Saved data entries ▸
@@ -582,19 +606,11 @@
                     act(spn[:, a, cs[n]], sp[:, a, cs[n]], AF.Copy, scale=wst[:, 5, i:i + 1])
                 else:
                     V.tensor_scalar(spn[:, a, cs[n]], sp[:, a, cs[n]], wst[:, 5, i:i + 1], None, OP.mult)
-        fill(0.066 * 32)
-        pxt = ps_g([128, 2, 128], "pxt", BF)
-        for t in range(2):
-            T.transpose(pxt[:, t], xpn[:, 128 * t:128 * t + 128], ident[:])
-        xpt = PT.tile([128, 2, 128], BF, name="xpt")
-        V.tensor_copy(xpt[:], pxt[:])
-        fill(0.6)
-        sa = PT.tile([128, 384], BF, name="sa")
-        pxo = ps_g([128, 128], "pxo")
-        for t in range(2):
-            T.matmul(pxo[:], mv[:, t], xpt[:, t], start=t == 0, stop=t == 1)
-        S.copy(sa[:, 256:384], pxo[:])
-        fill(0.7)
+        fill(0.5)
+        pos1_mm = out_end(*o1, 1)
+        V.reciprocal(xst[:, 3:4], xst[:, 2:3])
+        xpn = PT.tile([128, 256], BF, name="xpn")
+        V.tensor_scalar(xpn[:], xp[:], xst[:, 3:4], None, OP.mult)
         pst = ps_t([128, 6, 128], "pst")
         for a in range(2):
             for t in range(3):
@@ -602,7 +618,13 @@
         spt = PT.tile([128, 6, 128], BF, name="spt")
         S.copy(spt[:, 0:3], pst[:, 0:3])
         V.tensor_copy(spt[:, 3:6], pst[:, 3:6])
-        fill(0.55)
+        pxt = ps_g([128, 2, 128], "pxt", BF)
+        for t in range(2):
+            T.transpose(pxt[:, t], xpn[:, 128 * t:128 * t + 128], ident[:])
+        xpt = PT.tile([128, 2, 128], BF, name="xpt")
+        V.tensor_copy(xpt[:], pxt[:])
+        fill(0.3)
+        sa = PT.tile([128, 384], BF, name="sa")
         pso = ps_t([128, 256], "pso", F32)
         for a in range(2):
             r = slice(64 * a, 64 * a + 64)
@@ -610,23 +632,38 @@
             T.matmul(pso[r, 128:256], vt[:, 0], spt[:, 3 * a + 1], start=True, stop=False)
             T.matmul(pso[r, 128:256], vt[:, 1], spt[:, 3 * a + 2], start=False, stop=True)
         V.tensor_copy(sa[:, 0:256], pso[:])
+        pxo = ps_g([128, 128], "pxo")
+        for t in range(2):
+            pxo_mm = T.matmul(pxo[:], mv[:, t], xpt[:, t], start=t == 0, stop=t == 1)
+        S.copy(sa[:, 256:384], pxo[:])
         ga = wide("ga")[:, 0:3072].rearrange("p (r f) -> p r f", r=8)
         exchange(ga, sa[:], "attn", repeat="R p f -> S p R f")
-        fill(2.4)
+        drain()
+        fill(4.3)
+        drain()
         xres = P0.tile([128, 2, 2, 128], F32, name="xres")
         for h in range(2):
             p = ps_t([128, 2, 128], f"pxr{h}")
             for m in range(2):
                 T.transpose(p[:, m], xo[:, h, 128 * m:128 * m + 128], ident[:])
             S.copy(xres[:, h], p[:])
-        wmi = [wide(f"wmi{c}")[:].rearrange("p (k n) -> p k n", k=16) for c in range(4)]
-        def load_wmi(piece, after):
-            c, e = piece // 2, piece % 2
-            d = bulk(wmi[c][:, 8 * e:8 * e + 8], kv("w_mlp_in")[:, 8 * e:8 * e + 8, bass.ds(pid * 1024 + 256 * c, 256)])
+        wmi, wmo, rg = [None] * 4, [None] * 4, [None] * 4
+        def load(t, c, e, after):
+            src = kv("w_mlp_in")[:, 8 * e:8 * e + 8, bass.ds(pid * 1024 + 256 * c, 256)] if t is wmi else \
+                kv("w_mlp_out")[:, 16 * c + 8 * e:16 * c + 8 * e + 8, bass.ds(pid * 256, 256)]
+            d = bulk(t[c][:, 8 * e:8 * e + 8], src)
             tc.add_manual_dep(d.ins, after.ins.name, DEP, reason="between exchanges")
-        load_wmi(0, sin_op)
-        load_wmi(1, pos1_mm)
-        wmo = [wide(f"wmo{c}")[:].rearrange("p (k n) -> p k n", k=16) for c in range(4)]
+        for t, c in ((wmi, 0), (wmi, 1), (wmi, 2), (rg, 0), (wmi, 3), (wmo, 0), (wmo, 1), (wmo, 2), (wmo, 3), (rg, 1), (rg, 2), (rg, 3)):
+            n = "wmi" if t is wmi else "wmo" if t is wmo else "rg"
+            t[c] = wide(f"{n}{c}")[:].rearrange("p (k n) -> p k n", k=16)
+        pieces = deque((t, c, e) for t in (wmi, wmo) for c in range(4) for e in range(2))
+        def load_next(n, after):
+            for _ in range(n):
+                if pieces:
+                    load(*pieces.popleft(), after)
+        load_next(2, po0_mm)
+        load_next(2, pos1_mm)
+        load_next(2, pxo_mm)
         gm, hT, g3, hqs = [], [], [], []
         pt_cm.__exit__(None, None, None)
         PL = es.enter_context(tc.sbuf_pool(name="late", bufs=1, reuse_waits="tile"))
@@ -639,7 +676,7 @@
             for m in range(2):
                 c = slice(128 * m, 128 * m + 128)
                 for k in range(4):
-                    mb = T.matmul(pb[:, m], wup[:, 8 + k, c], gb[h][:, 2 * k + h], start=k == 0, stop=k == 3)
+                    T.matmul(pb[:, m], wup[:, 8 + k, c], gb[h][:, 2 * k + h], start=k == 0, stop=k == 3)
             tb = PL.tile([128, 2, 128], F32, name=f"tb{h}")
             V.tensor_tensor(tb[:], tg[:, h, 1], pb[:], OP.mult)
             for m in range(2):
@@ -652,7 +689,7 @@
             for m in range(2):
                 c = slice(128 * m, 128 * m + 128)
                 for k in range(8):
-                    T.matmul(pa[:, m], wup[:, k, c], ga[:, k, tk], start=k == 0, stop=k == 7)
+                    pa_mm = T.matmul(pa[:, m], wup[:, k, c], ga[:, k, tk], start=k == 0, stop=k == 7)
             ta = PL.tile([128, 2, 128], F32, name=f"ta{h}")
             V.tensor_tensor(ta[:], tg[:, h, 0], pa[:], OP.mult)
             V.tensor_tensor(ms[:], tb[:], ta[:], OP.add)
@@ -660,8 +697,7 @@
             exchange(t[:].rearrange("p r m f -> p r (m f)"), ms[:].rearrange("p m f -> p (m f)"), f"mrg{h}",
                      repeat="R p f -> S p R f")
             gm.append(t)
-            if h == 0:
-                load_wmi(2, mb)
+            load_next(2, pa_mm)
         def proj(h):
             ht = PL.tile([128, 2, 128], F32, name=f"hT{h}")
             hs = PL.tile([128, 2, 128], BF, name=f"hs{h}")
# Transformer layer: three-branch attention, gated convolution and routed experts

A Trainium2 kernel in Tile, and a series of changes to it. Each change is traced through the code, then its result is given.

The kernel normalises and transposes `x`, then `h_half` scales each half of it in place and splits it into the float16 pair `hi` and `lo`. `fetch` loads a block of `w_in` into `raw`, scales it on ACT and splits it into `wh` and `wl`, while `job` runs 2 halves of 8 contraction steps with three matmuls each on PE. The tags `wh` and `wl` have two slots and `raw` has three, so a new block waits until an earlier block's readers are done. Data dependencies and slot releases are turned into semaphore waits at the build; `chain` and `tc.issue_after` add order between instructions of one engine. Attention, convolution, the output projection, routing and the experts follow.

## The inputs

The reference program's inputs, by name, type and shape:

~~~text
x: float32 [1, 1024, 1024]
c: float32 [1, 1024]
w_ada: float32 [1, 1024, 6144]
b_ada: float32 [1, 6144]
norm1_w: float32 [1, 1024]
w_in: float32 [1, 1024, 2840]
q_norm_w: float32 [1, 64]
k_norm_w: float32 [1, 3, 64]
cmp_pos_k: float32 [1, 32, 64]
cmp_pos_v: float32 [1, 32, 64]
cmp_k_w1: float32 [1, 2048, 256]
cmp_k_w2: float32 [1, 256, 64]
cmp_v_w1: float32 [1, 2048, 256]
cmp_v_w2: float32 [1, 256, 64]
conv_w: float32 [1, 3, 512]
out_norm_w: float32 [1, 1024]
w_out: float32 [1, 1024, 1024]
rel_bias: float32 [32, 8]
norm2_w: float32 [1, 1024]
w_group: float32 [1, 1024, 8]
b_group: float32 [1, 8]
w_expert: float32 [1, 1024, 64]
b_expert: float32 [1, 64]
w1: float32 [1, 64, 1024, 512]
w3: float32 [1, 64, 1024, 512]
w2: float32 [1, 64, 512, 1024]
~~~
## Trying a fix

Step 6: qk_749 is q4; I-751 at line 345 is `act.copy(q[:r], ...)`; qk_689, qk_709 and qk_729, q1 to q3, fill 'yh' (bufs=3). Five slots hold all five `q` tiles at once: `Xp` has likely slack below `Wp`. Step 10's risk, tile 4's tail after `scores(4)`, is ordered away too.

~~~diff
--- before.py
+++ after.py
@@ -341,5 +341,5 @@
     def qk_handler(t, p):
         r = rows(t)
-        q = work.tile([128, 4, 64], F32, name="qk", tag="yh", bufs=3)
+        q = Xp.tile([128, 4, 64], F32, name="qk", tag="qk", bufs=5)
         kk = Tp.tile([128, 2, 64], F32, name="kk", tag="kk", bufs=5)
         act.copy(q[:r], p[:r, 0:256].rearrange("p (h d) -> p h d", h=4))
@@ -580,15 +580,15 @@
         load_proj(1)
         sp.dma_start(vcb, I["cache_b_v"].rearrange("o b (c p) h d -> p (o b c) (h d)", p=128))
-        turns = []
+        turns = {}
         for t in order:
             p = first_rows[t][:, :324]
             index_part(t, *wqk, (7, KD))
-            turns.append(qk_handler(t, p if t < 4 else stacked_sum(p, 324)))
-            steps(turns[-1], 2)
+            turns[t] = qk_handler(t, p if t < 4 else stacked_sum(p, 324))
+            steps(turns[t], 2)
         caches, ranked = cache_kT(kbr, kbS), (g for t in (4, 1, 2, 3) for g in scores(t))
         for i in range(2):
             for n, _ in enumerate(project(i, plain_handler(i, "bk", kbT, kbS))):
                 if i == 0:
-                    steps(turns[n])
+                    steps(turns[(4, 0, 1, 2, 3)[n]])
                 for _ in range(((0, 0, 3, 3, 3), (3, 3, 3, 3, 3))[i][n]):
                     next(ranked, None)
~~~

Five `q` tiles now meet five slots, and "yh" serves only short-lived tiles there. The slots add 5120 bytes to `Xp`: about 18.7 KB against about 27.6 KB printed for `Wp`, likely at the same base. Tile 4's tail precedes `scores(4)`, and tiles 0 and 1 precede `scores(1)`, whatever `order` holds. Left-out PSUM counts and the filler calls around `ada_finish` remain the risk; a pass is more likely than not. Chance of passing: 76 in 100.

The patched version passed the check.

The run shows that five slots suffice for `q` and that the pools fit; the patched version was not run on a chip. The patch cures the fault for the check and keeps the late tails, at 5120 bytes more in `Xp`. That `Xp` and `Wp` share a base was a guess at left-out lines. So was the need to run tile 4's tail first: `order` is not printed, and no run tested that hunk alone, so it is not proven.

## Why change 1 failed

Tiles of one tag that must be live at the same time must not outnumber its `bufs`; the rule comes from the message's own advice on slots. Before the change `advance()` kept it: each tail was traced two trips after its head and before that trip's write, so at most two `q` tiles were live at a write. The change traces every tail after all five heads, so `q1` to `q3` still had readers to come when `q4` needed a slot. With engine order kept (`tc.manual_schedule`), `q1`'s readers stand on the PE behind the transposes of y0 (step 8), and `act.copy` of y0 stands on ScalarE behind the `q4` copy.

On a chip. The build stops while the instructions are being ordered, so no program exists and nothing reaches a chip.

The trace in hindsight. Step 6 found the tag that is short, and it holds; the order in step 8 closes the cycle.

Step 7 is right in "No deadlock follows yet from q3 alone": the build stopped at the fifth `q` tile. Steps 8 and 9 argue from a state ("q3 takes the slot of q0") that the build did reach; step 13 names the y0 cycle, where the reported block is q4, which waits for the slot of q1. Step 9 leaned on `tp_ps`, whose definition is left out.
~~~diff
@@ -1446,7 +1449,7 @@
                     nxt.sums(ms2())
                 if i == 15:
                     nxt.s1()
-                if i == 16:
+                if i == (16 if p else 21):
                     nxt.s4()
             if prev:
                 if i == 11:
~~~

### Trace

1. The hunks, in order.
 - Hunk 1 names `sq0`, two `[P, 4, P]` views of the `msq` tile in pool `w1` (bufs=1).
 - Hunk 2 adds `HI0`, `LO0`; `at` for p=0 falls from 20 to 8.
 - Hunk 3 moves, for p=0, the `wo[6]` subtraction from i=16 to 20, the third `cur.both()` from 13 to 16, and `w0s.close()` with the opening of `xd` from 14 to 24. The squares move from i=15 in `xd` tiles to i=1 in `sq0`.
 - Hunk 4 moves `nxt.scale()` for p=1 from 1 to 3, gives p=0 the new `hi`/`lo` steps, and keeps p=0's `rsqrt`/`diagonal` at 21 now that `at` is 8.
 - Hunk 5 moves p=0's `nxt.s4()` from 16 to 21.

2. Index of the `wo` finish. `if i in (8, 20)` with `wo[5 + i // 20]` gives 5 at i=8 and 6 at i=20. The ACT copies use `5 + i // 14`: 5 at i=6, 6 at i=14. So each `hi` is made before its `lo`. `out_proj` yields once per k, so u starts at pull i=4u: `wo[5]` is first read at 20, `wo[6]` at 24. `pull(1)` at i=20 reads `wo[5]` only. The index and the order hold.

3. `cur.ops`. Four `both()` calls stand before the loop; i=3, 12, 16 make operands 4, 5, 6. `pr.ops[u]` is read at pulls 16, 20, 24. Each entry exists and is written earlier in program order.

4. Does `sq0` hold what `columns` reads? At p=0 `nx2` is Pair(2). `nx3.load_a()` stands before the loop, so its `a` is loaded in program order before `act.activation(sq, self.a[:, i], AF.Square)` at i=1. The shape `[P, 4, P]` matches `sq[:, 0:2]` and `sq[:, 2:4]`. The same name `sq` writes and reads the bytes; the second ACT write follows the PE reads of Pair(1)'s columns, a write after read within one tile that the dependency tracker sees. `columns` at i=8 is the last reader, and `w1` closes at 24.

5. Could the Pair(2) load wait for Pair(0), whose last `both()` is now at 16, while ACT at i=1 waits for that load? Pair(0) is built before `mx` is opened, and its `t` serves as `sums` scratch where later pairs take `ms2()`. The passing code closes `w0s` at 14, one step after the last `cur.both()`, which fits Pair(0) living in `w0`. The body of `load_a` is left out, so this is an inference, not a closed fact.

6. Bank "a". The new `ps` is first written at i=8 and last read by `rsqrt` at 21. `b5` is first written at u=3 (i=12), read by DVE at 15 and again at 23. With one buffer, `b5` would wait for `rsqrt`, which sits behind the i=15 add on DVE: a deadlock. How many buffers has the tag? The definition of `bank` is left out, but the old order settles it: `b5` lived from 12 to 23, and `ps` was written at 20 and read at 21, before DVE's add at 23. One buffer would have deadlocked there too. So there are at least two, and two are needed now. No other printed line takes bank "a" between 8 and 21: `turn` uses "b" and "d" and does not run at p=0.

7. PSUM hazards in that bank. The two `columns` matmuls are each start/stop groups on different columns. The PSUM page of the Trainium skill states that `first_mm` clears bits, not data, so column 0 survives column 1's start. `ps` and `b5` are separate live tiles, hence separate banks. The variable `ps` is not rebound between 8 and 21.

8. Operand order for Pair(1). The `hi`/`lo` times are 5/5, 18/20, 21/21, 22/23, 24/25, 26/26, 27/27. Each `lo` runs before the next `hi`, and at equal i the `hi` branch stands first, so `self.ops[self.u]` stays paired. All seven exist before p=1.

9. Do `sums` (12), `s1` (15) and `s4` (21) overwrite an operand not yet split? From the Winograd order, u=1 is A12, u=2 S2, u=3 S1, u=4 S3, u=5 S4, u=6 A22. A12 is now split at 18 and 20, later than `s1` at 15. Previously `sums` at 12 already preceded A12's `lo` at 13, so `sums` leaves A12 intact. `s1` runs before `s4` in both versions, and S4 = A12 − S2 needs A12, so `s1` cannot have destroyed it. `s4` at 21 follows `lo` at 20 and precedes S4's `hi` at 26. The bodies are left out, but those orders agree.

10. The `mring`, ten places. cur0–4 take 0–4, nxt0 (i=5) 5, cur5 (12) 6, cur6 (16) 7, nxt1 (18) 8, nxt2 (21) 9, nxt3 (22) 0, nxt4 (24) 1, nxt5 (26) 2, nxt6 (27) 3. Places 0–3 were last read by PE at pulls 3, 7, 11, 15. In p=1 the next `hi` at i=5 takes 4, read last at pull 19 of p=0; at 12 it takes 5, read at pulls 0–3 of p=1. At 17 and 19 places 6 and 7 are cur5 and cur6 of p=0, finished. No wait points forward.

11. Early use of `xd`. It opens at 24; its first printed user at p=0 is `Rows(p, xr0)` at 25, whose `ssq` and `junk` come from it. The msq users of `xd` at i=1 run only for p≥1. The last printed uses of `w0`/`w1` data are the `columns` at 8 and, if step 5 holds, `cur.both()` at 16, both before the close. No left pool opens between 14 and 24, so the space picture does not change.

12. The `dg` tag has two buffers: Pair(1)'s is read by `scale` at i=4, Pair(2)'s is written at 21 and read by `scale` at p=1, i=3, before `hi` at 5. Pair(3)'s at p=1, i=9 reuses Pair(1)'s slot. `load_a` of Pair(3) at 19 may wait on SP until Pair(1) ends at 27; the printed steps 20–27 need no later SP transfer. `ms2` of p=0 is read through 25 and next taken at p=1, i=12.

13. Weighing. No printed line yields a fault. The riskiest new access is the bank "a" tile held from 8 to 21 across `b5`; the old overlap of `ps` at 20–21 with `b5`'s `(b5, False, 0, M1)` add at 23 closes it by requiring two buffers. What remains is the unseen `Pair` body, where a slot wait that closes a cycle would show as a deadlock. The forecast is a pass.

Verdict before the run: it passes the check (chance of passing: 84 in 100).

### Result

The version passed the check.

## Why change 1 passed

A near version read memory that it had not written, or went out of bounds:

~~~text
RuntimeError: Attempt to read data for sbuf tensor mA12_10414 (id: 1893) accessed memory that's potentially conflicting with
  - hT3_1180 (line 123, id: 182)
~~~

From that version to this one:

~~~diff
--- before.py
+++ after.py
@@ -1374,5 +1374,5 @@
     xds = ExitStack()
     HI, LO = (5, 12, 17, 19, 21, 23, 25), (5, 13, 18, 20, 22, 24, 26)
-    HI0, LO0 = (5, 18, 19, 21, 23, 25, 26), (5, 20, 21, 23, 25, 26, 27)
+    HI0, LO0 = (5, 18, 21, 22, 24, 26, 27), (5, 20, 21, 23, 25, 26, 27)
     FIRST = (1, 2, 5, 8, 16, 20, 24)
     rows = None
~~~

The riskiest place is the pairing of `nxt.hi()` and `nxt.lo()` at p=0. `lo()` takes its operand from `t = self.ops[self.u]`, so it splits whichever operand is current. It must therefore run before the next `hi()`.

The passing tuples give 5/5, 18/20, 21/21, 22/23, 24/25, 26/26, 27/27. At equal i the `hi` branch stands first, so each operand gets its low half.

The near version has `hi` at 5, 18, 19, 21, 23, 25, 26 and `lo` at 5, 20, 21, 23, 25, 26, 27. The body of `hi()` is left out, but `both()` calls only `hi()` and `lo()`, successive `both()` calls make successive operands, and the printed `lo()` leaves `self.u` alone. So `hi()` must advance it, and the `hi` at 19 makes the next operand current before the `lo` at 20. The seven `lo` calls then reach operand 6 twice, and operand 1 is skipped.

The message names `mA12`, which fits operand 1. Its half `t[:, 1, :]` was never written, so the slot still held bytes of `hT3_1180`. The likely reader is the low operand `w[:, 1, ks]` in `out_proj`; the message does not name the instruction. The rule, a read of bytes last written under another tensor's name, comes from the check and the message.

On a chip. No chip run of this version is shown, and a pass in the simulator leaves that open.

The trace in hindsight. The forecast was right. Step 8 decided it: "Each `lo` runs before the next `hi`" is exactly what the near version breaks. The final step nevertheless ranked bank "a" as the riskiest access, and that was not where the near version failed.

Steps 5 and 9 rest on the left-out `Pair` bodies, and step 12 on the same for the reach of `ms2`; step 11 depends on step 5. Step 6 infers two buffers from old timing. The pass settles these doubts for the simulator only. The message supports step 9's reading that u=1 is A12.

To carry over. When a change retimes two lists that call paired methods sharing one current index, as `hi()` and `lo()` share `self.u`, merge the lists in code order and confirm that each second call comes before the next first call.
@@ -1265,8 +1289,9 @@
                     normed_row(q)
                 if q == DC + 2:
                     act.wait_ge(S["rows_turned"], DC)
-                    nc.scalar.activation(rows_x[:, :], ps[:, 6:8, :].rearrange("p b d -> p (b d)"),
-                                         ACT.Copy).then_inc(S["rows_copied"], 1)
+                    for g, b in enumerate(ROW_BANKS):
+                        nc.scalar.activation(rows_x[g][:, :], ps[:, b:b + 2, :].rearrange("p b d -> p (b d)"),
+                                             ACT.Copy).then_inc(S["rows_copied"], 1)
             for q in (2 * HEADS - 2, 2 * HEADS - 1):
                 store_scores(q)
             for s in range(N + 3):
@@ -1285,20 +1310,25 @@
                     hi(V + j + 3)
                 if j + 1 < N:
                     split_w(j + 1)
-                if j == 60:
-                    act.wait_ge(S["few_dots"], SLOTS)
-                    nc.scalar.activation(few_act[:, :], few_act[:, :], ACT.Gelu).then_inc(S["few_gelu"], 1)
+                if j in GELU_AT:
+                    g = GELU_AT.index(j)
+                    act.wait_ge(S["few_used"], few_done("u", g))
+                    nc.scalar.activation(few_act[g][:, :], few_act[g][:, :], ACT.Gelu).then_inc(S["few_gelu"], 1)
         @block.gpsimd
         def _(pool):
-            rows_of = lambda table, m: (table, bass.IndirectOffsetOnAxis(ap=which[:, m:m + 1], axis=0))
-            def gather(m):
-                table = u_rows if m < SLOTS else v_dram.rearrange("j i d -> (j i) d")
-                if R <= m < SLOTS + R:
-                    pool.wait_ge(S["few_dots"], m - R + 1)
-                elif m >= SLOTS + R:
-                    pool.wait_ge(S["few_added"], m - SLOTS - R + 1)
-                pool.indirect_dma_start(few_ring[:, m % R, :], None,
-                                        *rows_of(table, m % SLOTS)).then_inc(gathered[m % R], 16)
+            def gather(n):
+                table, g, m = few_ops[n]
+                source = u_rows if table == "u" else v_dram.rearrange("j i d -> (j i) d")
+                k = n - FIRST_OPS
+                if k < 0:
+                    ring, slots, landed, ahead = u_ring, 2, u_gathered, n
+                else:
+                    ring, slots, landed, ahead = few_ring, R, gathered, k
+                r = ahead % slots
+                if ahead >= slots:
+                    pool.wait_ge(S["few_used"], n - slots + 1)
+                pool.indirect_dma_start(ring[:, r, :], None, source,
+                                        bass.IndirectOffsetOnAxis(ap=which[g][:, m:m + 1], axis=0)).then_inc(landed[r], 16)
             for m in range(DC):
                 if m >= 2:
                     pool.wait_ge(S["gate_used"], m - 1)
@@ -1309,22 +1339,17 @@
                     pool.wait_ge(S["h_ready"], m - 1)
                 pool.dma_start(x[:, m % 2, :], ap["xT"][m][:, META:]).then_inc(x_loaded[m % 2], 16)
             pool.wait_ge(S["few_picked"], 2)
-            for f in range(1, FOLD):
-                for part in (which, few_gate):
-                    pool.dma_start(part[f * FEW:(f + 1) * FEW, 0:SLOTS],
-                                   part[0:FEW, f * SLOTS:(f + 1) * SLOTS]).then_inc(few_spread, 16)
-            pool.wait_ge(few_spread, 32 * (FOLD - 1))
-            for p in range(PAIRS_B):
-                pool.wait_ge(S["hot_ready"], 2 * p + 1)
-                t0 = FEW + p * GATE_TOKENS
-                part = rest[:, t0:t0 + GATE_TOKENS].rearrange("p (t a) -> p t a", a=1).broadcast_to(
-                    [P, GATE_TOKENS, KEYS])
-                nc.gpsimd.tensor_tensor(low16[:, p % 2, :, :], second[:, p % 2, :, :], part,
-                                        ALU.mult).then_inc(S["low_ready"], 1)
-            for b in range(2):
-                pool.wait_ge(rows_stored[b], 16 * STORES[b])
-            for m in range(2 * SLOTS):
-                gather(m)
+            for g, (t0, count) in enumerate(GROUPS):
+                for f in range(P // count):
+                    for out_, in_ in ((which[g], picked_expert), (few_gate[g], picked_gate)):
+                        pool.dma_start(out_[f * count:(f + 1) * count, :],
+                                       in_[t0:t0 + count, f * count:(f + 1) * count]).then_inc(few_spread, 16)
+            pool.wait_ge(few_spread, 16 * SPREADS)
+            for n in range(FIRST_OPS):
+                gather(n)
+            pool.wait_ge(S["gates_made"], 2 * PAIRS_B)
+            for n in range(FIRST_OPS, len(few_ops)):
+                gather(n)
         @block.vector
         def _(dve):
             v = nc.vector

EXERCISE GOAL ▸
Restate word for word only the lines above from the line containing "1. The hunks, in order." to the line containing "- Hunk 2 adds", both of them included.

ANSWER BOX ▸
1. The hunks, in order.
 - Hunk 1 names `sq0`, two `[P, 4, P]` views of the `msq` tile in pool `w1` (bufs=1).
 - Hunk 2 adds `HI0`, `LO0`; `at` for p=0 falls from 20 to 8.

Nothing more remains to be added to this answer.